Return every line of the entries that includes the word "Parts".
◆ ◆ ◆ ◆ ◆ ◆ ◆
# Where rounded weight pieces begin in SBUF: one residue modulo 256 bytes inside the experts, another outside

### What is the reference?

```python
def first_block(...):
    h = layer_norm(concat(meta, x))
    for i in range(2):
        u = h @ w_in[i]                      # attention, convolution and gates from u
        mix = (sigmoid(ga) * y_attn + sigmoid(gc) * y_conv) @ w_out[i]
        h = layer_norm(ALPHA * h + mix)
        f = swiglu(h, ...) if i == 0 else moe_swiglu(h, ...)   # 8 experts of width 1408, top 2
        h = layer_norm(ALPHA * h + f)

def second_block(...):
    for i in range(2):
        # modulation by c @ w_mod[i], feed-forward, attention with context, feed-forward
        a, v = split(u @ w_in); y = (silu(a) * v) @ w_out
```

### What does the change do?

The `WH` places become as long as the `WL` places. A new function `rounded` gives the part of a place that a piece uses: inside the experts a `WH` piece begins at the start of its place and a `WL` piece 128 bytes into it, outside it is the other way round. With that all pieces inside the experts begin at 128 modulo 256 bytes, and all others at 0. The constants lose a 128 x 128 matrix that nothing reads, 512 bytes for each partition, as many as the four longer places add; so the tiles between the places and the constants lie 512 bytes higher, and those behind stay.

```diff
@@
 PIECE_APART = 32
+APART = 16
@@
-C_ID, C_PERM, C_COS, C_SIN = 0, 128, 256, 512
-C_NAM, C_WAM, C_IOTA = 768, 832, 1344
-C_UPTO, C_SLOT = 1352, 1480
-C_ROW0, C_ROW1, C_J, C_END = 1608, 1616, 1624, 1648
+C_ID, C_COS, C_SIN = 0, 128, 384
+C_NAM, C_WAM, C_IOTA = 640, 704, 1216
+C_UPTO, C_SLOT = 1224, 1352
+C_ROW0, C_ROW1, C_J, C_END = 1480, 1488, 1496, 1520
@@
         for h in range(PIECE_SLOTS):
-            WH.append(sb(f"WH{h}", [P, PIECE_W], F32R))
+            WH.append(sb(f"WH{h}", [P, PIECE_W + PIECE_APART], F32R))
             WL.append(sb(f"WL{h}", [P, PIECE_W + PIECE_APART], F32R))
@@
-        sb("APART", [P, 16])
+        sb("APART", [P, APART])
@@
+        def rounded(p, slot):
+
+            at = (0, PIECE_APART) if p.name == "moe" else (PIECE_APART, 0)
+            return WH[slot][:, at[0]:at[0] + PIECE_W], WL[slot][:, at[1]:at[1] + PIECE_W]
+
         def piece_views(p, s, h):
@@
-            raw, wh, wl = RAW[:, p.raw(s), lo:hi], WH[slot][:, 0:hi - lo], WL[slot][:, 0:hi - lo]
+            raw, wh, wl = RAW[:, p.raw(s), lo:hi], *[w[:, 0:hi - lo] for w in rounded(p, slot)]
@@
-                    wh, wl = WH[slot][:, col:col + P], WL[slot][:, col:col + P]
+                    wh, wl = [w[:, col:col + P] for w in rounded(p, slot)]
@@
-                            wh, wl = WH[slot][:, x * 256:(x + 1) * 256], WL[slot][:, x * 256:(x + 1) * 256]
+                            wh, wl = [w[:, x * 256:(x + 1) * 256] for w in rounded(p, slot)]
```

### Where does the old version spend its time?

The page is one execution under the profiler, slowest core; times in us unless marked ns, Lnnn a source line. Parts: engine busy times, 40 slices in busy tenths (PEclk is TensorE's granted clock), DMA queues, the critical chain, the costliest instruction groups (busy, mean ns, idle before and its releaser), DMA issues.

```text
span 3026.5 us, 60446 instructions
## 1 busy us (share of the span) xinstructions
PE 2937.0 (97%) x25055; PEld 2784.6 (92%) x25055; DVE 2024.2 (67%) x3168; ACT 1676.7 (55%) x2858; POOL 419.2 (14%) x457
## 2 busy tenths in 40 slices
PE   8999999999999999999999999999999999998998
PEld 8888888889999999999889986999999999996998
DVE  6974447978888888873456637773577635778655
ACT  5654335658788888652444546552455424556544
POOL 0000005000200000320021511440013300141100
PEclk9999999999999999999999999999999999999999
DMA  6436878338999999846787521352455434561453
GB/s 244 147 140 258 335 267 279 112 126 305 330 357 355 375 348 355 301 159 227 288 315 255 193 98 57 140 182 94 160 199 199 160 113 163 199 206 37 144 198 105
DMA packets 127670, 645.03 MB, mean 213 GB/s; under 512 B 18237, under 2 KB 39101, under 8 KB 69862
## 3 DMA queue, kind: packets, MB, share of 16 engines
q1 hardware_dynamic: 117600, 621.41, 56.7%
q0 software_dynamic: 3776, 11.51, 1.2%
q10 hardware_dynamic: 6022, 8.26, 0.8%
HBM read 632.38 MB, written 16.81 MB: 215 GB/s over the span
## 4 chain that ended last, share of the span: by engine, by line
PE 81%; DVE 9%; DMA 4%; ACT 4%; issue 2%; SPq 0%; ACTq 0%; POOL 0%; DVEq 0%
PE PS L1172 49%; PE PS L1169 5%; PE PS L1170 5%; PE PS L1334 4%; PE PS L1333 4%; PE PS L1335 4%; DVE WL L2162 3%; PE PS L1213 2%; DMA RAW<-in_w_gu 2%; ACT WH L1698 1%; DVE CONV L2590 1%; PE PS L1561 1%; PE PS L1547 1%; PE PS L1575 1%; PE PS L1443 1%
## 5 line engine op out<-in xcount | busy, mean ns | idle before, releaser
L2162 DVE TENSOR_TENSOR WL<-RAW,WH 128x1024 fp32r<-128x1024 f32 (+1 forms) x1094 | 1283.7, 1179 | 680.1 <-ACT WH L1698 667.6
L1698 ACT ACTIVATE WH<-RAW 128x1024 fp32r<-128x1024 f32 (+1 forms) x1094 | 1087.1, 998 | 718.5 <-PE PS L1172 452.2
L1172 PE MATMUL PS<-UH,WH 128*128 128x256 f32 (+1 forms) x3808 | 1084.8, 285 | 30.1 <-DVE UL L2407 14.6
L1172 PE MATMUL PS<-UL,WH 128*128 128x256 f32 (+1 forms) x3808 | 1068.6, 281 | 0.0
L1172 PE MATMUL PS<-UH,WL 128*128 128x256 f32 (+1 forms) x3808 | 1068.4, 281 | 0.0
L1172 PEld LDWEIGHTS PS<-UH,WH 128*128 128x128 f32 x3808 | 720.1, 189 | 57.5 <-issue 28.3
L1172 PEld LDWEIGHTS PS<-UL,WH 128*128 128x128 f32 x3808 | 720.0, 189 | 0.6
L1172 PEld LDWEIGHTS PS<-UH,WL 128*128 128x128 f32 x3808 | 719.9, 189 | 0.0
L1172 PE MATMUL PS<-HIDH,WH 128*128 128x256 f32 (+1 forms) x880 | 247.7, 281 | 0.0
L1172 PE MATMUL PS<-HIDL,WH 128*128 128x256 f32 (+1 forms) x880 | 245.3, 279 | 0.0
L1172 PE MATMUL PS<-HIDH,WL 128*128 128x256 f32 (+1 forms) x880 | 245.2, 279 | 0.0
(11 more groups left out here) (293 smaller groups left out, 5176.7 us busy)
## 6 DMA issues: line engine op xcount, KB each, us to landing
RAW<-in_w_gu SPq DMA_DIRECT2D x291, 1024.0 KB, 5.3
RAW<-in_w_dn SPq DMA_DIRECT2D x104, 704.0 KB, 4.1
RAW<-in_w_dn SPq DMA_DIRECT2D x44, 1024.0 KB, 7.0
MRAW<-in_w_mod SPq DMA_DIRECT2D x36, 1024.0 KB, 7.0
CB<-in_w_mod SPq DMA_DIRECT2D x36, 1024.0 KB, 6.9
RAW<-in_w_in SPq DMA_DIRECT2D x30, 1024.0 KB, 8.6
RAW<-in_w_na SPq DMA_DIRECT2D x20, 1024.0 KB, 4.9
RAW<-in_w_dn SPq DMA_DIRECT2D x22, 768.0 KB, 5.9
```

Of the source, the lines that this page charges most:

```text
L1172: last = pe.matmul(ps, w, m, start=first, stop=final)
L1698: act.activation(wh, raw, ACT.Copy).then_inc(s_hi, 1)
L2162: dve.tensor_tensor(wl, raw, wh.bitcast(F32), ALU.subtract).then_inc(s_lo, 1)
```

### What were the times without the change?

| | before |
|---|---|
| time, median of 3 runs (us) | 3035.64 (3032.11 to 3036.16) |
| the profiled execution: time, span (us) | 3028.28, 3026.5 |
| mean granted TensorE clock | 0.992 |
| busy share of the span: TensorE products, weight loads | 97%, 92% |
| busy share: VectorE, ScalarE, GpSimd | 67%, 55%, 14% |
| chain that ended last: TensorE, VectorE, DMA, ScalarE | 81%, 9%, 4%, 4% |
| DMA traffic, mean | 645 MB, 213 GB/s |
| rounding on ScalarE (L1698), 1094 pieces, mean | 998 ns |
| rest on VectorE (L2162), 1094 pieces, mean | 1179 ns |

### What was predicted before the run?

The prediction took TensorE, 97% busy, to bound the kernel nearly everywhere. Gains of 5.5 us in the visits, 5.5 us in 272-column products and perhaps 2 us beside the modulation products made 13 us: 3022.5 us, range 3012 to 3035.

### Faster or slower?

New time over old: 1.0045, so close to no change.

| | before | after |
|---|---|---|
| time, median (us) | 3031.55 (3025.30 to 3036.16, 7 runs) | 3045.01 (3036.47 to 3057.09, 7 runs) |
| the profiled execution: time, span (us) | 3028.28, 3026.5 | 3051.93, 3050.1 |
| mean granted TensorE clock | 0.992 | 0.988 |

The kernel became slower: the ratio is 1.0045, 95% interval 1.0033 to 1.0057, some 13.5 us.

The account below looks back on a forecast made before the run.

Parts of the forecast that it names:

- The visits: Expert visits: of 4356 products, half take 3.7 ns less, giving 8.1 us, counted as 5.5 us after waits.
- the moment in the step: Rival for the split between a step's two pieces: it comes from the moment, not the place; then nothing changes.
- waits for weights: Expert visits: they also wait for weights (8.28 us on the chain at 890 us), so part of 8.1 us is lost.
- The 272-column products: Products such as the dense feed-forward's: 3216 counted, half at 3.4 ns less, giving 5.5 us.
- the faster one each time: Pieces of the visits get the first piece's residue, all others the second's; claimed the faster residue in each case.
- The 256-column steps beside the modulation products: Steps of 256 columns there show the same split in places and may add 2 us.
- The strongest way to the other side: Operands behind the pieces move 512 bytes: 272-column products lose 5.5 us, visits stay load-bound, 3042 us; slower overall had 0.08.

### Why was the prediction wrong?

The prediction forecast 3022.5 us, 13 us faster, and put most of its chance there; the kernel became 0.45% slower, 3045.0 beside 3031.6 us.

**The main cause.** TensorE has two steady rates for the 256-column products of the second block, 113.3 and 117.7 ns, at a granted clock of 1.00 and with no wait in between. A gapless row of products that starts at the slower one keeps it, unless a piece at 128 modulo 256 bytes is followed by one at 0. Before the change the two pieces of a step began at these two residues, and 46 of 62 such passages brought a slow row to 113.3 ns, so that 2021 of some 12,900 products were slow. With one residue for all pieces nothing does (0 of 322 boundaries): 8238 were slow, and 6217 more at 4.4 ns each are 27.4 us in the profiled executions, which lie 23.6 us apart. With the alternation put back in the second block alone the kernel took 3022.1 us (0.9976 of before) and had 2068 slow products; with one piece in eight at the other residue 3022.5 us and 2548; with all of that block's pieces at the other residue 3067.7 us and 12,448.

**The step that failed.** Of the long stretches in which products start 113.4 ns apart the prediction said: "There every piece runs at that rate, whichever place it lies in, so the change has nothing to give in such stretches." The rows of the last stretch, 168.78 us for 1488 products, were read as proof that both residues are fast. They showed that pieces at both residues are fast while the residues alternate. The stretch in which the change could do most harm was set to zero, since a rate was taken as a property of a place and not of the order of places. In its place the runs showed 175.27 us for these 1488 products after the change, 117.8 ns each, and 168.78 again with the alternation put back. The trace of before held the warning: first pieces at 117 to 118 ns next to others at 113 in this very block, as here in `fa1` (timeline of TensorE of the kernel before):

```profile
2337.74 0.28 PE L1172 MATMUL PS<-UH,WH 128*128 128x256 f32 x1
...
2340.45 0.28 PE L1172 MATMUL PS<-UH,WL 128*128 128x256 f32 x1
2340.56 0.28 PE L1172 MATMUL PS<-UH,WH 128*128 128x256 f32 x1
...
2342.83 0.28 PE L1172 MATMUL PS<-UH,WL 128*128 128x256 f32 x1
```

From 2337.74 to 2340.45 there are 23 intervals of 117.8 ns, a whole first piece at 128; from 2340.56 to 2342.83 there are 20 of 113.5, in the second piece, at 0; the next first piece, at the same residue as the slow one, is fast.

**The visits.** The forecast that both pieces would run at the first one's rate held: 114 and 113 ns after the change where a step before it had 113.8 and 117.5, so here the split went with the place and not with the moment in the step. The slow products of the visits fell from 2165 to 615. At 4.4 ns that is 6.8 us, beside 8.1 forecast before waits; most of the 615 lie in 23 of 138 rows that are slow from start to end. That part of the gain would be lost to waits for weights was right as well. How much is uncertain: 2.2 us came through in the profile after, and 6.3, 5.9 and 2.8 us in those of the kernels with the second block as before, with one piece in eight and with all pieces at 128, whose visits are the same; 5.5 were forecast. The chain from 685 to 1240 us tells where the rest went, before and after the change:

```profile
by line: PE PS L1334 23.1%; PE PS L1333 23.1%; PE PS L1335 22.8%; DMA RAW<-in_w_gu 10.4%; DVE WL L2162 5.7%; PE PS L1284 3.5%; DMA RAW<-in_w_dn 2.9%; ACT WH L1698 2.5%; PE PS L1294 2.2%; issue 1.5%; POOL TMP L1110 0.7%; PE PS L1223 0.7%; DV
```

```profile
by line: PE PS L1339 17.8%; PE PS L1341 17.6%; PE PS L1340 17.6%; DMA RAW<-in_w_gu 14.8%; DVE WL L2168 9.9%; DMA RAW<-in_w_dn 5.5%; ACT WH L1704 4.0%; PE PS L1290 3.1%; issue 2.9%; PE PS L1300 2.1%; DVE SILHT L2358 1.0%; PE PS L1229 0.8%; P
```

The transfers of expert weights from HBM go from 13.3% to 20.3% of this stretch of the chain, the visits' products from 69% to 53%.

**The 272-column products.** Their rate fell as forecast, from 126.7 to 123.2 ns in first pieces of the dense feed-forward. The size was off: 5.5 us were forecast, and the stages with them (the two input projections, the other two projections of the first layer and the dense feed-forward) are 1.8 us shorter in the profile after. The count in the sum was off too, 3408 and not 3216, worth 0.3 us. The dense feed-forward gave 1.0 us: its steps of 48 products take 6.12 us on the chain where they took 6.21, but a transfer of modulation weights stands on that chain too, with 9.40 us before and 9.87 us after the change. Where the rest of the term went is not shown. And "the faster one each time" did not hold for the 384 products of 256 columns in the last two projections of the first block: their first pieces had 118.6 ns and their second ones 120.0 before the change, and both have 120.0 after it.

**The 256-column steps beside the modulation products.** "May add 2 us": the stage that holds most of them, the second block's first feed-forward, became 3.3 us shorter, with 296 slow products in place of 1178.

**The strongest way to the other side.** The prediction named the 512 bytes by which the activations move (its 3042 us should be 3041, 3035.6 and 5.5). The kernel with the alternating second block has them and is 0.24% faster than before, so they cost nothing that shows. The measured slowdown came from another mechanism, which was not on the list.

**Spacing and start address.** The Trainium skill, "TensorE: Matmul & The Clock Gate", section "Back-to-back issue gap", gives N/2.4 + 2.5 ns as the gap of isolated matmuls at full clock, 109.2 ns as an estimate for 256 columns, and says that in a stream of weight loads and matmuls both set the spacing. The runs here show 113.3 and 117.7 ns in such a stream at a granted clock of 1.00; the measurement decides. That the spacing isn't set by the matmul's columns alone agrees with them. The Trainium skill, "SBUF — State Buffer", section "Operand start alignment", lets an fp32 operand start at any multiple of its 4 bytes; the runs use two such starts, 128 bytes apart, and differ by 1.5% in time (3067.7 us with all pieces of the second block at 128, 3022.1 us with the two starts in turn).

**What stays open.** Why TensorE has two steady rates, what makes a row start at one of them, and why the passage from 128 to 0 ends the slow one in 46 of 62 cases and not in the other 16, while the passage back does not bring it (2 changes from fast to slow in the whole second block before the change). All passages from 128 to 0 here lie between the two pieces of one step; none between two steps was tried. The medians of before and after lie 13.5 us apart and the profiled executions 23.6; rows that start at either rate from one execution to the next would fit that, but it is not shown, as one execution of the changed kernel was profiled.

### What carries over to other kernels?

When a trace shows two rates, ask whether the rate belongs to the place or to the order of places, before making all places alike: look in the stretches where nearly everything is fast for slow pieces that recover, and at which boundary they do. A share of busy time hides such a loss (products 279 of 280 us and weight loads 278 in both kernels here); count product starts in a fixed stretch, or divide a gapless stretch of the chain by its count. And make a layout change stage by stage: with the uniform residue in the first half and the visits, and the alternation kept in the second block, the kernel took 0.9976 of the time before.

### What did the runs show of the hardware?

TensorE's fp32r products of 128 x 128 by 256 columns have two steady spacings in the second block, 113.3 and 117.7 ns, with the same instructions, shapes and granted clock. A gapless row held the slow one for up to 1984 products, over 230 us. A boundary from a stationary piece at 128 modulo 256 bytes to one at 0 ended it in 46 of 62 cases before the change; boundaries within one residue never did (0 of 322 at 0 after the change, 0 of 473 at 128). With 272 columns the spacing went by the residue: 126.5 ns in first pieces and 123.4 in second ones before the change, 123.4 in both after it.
◆ ◆ ◆ ◆ ◆ ◆ ◆
SOLUTION TO THIS EXERCISE>
The page is one execution under the profiler, slowest core; times in us unless marked ns, Lnnn a source line. Parts: engine busy times, 40 slices in busy tenths (PEclk is TensorE's granted clock), DMA queues, the critical chain, the costliest instruction groups (busy, mean ns, idle before and its releaser), DMA issues.
Parts of the forecast that it names:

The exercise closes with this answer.